▶ About this task
Repeat exactly the lines below that lie between the line with "in either nesting." and the line with "in one bank.", counting both of those lines as part of the answer.

▶ Dataset
______________________________
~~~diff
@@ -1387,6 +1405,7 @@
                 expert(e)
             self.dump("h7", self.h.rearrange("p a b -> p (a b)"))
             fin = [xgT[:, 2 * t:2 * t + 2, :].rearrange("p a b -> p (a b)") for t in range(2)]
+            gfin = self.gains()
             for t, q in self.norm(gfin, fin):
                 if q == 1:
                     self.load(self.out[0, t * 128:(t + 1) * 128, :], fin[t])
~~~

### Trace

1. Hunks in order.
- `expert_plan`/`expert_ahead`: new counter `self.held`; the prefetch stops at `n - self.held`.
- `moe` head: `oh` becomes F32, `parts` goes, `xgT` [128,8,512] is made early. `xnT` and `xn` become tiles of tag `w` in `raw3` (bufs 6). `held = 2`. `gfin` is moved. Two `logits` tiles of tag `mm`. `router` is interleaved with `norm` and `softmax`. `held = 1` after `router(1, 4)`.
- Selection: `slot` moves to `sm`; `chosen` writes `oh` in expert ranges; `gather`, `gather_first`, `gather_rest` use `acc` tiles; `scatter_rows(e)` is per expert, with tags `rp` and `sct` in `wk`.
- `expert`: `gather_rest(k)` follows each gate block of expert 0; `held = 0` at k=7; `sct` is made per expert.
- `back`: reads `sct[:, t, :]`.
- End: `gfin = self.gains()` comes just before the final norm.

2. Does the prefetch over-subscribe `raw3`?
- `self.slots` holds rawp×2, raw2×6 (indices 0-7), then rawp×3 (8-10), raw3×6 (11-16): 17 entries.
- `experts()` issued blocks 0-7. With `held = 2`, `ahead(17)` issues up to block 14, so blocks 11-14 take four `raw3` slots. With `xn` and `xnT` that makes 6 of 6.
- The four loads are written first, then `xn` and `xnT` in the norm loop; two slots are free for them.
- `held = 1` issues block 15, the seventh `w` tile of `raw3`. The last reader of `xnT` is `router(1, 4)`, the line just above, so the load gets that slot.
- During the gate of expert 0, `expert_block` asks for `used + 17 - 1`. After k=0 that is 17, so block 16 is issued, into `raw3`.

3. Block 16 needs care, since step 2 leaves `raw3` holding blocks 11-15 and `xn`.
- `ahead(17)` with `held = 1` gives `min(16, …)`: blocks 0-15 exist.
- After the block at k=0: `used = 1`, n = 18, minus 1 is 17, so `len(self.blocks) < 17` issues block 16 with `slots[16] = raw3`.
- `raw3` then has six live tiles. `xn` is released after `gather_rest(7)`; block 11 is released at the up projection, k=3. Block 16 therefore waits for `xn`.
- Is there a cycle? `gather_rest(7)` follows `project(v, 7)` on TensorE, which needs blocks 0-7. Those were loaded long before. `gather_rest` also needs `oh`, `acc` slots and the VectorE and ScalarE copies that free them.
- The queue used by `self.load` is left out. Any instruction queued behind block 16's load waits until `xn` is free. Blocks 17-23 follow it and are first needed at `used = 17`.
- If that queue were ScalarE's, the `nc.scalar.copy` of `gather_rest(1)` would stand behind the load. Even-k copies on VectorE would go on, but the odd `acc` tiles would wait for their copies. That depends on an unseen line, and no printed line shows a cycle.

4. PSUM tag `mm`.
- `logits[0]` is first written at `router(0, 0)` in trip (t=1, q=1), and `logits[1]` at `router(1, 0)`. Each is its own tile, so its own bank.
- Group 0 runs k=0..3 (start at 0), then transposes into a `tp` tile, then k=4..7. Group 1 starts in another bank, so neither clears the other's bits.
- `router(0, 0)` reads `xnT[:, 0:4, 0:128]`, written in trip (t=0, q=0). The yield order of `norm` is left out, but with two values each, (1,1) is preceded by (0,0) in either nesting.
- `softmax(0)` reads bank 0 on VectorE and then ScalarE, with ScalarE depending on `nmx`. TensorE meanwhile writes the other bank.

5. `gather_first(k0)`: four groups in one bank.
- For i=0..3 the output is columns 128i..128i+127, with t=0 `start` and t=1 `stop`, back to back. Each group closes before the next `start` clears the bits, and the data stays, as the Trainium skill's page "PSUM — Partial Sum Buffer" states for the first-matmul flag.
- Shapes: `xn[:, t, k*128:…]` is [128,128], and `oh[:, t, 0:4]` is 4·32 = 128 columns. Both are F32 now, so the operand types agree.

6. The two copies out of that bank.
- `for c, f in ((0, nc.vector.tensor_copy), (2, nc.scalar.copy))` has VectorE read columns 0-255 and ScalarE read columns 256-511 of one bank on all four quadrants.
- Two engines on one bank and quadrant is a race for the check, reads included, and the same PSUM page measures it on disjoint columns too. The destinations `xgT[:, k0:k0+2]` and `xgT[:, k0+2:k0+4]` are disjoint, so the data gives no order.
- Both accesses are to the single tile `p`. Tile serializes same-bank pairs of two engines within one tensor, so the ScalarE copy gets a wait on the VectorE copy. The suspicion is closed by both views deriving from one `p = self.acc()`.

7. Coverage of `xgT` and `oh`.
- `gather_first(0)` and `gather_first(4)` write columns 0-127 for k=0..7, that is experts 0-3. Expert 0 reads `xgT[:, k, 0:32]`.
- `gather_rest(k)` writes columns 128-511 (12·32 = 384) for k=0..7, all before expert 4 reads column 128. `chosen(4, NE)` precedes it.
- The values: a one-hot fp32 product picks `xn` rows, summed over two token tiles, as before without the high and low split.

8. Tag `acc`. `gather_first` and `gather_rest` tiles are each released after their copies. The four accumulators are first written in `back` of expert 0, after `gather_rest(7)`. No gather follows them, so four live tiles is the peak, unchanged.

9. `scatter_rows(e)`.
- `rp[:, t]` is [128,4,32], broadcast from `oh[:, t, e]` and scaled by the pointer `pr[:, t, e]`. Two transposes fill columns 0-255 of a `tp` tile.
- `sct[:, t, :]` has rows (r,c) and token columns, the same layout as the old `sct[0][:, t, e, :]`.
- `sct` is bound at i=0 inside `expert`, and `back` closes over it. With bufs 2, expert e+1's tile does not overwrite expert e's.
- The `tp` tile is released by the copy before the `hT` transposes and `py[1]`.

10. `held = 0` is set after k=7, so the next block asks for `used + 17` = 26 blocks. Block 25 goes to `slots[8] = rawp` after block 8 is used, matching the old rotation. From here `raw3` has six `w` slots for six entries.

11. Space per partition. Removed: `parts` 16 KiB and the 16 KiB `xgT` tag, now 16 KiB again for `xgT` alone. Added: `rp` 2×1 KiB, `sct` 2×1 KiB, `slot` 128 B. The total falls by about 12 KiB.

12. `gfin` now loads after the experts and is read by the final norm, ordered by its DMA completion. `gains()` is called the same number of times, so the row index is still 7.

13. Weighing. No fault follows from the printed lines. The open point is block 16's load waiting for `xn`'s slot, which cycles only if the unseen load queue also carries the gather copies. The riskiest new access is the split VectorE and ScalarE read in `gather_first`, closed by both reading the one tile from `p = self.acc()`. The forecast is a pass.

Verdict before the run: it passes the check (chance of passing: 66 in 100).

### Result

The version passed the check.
______________________________
▶ Finished exercise
- `router(0, 0)` reads `xnT[:, 0:4, 0:128]`, written in trip (t=0, q=0). The yield order of `norm` is left out, but with two values each, (1,1) is preceded by (0,0) in either nesting.
- `softmax(0)` reads bank 0 on VectorE and then ScalarE, with ScalarE depending on `nmx`. TensorE meanwhile writes the other bank.

5. `gather_first(k0)`: four groups in one bank.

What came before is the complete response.